*** Opening of Dataset excerpts ***

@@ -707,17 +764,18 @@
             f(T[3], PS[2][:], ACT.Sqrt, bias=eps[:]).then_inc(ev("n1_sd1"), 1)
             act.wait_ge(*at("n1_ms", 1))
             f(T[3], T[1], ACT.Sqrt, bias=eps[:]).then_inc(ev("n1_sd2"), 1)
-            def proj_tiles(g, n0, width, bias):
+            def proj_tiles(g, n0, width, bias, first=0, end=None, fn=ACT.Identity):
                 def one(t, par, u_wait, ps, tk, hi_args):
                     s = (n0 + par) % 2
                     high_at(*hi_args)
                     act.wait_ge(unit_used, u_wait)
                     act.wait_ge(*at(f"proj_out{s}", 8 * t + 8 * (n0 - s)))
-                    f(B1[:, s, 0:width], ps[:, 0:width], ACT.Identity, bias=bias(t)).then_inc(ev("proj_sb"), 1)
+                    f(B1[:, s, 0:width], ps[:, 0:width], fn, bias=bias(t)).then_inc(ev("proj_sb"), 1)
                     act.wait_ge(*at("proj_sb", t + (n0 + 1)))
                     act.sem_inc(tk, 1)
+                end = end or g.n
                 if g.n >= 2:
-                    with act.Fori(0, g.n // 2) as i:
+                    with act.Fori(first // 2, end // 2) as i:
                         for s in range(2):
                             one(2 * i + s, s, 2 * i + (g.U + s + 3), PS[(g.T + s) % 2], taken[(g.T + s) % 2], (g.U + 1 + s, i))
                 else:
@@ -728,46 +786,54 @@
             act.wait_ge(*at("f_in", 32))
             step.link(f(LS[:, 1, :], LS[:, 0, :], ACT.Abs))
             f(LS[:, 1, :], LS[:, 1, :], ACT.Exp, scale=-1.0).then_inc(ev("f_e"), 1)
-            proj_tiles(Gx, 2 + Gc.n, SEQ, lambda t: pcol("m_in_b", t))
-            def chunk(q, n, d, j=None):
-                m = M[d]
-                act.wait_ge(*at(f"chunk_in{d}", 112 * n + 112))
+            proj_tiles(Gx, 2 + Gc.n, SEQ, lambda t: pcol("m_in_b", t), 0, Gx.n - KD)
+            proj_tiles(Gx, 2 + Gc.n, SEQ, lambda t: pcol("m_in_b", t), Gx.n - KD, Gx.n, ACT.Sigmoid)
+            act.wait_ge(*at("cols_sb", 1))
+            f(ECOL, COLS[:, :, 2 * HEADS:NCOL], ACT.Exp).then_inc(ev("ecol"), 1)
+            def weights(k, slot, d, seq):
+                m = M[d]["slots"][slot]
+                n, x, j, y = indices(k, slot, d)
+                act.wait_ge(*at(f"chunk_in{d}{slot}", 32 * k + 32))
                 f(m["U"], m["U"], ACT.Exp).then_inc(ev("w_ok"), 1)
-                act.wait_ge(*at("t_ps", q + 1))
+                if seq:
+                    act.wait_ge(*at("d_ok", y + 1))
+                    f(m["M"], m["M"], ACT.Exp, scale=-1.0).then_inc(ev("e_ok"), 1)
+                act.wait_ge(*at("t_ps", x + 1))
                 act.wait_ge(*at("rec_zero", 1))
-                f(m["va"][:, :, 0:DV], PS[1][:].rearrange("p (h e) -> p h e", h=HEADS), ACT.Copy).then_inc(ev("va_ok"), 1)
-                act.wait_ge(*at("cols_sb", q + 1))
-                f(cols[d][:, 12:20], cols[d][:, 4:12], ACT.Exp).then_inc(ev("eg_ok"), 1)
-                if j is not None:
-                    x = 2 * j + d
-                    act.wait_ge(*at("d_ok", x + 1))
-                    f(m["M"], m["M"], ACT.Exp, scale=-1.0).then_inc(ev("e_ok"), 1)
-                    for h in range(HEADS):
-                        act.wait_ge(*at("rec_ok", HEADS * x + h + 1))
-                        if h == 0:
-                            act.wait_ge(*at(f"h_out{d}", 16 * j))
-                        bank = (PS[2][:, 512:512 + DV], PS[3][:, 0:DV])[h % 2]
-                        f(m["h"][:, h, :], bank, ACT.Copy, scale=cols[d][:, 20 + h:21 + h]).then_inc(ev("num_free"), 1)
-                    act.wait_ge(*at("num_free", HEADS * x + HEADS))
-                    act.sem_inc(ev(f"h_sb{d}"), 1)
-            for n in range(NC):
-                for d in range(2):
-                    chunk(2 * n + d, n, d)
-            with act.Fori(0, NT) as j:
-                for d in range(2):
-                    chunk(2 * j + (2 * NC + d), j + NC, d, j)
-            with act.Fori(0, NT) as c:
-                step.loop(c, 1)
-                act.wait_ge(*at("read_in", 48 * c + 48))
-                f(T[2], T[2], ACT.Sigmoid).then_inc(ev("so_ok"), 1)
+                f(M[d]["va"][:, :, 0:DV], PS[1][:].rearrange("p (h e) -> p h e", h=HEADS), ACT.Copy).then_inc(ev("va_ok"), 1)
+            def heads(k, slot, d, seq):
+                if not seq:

*** Close of Dataset excerpts ***

### The problem
Write down every record shown above precisely.

### Result
@@ -707,17 +764,18 @@
             f(T[3], PS[2][:], ACT.Sqrt, bias=eps[:]).then_inc(ev("n1_sd1"), 1)
             act.wait_ge(*at("n1_ms", 1))
             f(T[3], T[1], ACT.Sqrt, bias=eps[:]).then_inc(ev("n1_sd2"), 1)
-            def proj_tiles(g, n0, width, bias):
+            def proj_tiles(g, n0, width, bias, first=0, end=None, fn=ACT.Identity):
                 def one(t, par, u_wait, ps, tk, hi_args):
                     s = (n0 + par) % 2
                     high_at(*hi_args)
                     act.wait_ge(unit_used, u_wait)
                     act.wait_ge(*at(f"proj_out{s}", 8 * t + 8 * (n0 - s)))
-                    f(B1[:, s, 0:width], ps[:, 0:width], ACT.Identity, bias=bias(t)).then_inc(ev("proj_sb"), 1)
+                    f(B1[:, s, 0:width], ps[:, 0:width], fn, bias=bias(t)).then_inc(ev("proj_sb"), 1)
                     act.wait_ge(*at("proj_sb", t + (n0 + 1)))
                     act.sem_inc(tk, 1)
+                end = end or g.n
                 if g.n >= 2:
-                    with act.Fori(0, g.n // 2) as i:
+                    with act.Fori(first // 2, end // 2) as i:
                         for s in range(2):
                             one(2 * i + s, s, 2 * i + (g.U + s + 3), PS[(g.T + s) % 2], taken[(g.T + s) % 2], (g.U + 1 + s, i))
                 else:
@@ -728,46 +786,54 @@
             act.wait_ge(*at("f_in", 32))
             step.link(f(LS[:, 1, :], LS[:, 0, :], ACT.Abs))
             f(LS[:, 1, :], LS[:, 1, :], ACT.Exp, scale=-1.0).then_inc(ev("f_e"), 1)
-            proj_tiles(Gx, 2 + Gc.n, SEQ, lambda t: pcol("m_in_b", t))
-            def chunk(q, n, d, j=None):
-                m = M[d]
-                act.wait_ge(*at(f"chunk_in{d}", 112 * n + 112))
+            proj_tiles(Gx, 2 + Gc.n, SEQ, lambda t: pcol("m_in_b", t), 0, Gx.n - KD)
+            proj_tiles(Gx, 2 + Gc.n, SEQ, lambda t: pcol("m_in_b", t), Gx.n - KD, Gx.n, ACT.Sigmoid)
+            act.wait_ge(*at("cols_sb", 1))
+            f(ECOL, COLS[:, :, 2 * HEADS:NCOL], ACT.Exp).then_inc(ev("ecol"), 1)
+            def weights(k, slot, d, seq):
+                m = M[d]["slots"][slot]
+                n, x, j, y = indices(k, slot, d)
+                act.wait_ge(*at(f"chunk_in{d}{slot}", 32 * k + 32))
                 f(m["U"], m["U"], ACT.Exp).then_inc(ev("w_ok"), 1)
-                act.wait_ge(*at("t_ps", q + 1))
+                if seq:
+                    act.wait_ge(*at("d_ok", y + 1))
+                    f(m["M"], m["M"], ACT.Exp, scale=-1.0).then_inc(ev("e_ok"), 1)
+                act.wait_ge(*at("t_ps", x + 1))
                 act.wait_ge(*at("rec_zero", 1))
-                f(m["va"][:, :, 0:DV], PS[1][:].rearrange("p (h e) -> p h e", h=HEADS), ACT.Copy).then_inc(ev("va_ok"), 1)
-                act.wait_ge(*at("cols_sb", q + 1))
-                f(cols[d][:, 12:20], cols[d][:, 4:12], ACT.Exp).then_inc(ev("eg_ok"), 1)
-                if j is not None:
-                    x = 2 * j + d
-                    act.wait_ge(*at("d_ok", x + 1))
-                    f(m["M"], m["M"], ACT.Exp, scale=-1.0).then_inc(ev("e_ok"), 1)
-                    for h in range(HEADS):
-                        act.wait_ge(*at("rec_ok", HEADS * x + h + 1))
-                        if h == 0:
-                            act.wait_ge(*at(f"h_out{d}", 16 * j))
-                        bank = (PS[2][:, 512:512 + DV], PS[3][:, 0:DV])[h % 2]
-                        f(m["h"][:, h, :], bank, ACT.Copy, scale=cols[d][:, 20 + h:21 + h]).then_inc(ev("num_free"), 1)
-                    act.wait_ge(*at("num_free", HEADS * x + HEADS))
-                    act.sem_inc(ev(f"h_sb{d}"), 1)
-            for n in range(NC):
-                for d in range(2):
-                    chunk(2 * n + d, n, d)
-            with act.Fori(0, NT) as j:
-                for d in range(2):
-                    chunk(2 * j + (2 * NC + d), j + NC, d, j)
-            with act.Fori(0, NT) as c:
-                step.loop(c, 1)
-                act.wait_ge(*at("read_in", 48 * c + 48))
-                f(T[2], T[2], ACT.Sigmoid).then_inc(ev("so_ok"), 1)
+                f(M[d]["va"][:, :, 0:DV], PS[1][:].rearrange("p (h e) -> p h e", h=HEADS), ACT.Copy).then_inc(ev("va_ok"), 1)
+            def heads(k, slot, d, seq):
+                if not seq:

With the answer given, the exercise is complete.